== About this task ==
Every record must be repeated exactly, with no omission.

== Input ==
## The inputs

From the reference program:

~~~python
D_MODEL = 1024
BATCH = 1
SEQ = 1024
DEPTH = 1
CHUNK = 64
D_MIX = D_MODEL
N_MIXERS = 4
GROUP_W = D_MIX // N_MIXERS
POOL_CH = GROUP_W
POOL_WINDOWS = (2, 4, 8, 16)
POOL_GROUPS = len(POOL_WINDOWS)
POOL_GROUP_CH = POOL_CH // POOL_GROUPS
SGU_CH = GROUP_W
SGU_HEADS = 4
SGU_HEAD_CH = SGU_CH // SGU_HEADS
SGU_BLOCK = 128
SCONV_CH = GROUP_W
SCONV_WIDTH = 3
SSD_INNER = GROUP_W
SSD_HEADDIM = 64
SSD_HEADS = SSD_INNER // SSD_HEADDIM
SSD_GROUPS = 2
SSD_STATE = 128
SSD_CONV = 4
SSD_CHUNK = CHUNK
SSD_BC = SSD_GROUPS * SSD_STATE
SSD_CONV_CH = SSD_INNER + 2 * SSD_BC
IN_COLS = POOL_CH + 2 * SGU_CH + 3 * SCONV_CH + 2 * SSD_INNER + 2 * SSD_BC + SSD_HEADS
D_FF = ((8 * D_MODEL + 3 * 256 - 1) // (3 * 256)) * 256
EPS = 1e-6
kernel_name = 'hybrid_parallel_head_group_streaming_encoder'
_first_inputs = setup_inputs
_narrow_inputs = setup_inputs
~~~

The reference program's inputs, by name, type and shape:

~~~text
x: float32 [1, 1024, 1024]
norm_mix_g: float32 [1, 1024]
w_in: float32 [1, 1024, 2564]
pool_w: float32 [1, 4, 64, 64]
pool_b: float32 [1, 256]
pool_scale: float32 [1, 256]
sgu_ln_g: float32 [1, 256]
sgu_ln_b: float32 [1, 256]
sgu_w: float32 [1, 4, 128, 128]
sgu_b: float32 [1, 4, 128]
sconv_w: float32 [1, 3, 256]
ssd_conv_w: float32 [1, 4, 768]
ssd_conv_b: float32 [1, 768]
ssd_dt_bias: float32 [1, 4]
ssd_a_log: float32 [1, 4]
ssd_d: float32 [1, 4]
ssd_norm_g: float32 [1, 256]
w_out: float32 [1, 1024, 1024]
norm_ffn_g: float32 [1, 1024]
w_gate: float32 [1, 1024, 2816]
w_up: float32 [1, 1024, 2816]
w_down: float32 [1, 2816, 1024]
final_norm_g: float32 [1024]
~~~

== Answer ==
## The inputs

From the reference program:

~~~python
D_MODEL = 1024
BATCH = 1
SEQ = 1024
DEPTH = 1
CHUNK = 64
D_MIX = D_MODEL
N_MIXERS = 4
GROUP_W = D_MIX // N_MIXERS
POOL_CH = GROUP_W
POOL_WINDOWS = (2, 4, 8, 16)
POOL_GROUPS = len(POOL_WINDOWS)
POOL_GROUP_CH = POOL_CH // POOL_GROUPS
SGU_CH = GROUP_W
SGU_HEADS = 4
SGU_HEAD_CH = SGU_CH // SGU_HEADS
SGU_BLOCK = 128
SCONV_CH = GROUP_W
SCONV_WIDTH = 3
SSD_INNER = GROUP_W
SSD_HEADDIM = 64
SSD_HEADS = SSD_INNER // SSD_HEADDIM
SSD_GROUPS = 2
SSD_STATE = 128
SSD_CONV = 4
SSD_CHUNK = CHUNK
SSD_BC = SSD_GROUPS * SSD_STATE
SSD_CONV_CH = SSD_INNER + 2 * SSD_BC
IN_COLS = POOL_CH + 2 * SGU_CH + 3 * SCONV_CH + 2 * SSD_INNER + 2 * SSD_BC + SSD_HEADS
D_FF = ((8 * D_MODEL + 3 * 256 - 1) // (3 * 256)) * 256
EPS = 1e-6
kernel_name = 'hybrid_parallel_head_group_streaming_encoder'
_first_inputs = setup_inputs
_narrow_inputs = setup_inputs
~~~

The reference program's inputs, by name, type and shape:

~~~text
x: float32 [1, 1024, 1024]
norm_mix_g: float32 [1, 1024]
w_in: float32 [1, 1024, 2564]
pool_w: float32 [1, 4, 64, 64]
pool_b: float32 [1, 256]
pool_scale: float32 [1, 256]
sgu_ln_g: float32 [1, 256]
sgu_ln_b: float32 [1, 256]
sgu_w: float32 [1, 4, 128, 128]
sgu_b: float32 [1, 4, 128]
sconv_w: float32 [1, 3, 256]
ssd_conv_w: float32 [1, 4, 768]
ssd_conv_b: float32 [1, 768]
ssd_dt_bias: float32 [1, 4]
ssd_a_log: float32 [1, 4]
ssd_d: float32 [1, 4]
ssd_norm_g: float32 [1, 256]
w_out: float32 [1, 1024, 1024]
norm_ffn_g: float32 [1, 1024]
w_gate: float32 [1, 1024, 2816]
w_up: float32 [1, 1024, 2816]
w_down: float32 [1, 2816, 1024]
final_norm_g: float32 [1024]
~~~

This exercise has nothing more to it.